Scan the material below and count each line with the string "param". Reply with the count alone.

┌──

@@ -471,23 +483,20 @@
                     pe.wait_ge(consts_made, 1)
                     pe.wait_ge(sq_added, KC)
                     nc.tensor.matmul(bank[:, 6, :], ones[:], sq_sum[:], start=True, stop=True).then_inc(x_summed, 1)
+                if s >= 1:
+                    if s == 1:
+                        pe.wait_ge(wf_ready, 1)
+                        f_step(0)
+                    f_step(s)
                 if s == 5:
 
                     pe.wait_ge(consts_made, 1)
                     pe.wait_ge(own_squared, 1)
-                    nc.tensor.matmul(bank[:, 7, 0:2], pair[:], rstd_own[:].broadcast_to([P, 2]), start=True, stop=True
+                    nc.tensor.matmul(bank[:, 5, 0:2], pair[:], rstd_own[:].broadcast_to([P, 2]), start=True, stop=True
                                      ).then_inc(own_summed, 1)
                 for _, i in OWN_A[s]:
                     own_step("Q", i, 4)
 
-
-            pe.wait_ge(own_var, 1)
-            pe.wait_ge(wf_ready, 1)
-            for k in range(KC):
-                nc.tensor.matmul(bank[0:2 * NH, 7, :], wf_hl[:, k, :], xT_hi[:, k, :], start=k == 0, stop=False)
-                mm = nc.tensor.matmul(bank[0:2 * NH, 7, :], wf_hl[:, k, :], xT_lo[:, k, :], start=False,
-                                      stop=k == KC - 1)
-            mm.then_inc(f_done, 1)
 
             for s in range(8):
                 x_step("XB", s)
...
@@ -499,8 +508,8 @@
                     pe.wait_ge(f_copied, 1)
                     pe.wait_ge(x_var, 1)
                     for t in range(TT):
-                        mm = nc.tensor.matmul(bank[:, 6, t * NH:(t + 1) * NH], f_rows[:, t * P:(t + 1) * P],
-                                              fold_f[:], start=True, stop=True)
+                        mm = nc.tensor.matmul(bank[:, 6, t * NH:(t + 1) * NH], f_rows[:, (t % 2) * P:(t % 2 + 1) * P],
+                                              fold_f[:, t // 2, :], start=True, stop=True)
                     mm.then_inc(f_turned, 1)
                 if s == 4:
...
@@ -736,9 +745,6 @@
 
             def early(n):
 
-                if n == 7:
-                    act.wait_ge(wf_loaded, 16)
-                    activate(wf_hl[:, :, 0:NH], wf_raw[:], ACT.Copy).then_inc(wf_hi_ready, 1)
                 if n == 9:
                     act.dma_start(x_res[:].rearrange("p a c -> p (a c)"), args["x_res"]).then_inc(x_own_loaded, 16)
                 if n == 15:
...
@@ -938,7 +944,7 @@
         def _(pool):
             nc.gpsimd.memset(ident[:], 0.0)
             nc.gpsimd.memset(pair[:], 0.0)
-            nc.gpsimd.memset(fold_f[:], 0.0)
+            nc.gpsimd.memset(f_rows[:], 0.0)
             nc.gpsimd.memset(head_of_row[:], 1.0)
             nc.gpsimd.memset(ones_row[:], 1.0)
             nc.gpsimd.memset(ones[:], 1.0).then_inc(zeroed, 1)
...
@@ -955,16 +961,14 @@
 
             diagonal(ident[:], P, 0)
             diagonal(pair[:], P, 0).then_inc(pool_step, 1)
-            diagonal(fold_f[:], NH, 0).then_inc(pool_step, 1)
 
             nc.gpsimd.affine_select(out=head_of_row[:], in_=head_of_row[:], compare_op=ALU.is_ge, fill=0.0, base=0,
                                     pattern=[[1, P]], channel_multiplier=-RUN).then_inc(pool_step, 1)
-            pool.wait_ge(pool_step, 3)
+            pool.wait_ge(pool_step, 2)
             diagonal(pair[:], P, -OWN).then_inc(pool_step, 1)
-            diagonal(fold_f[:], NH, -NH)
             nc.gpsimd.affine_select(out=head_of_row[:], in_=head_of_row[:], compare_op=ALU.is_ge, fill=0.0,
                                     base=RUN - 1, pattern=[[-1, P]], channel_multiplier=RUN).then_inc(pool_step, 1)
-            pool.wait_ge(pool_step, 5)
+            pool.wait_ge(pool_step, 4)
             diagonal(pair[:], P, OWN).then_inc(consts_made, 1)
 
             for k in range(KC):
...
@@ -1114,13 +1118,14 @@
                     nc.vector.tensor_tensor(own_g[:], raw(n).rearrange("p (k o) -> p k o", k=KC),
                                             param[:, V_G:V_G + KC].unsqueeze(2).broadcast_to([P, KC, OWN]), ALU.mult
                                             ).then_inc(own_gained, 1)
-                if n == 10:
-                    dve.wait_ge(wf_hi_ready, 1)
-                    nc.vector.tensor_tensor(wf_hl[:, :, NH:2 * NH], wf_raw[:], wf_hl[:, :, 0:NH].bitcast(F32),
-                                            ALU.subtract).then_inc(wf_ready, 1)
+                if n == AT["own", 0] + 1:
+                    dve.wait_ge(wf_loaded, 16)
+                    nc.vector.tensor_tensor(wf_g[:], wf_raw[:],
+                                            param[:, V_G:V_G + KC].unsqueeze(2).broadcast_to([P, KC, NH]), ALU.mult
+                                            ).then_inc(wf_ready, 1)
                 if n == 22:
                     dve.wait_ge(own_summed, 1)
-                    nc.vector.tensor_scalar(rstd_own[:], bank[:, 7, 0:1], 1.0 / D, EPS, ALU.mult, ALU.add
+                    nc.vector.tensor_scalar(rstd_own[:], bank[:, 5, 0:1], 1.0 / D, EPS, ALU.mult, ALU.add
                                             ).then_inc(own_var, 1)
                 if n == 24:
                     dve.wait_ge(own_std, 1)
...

└──

## RESPONSE FOR THIS EXERCISE
2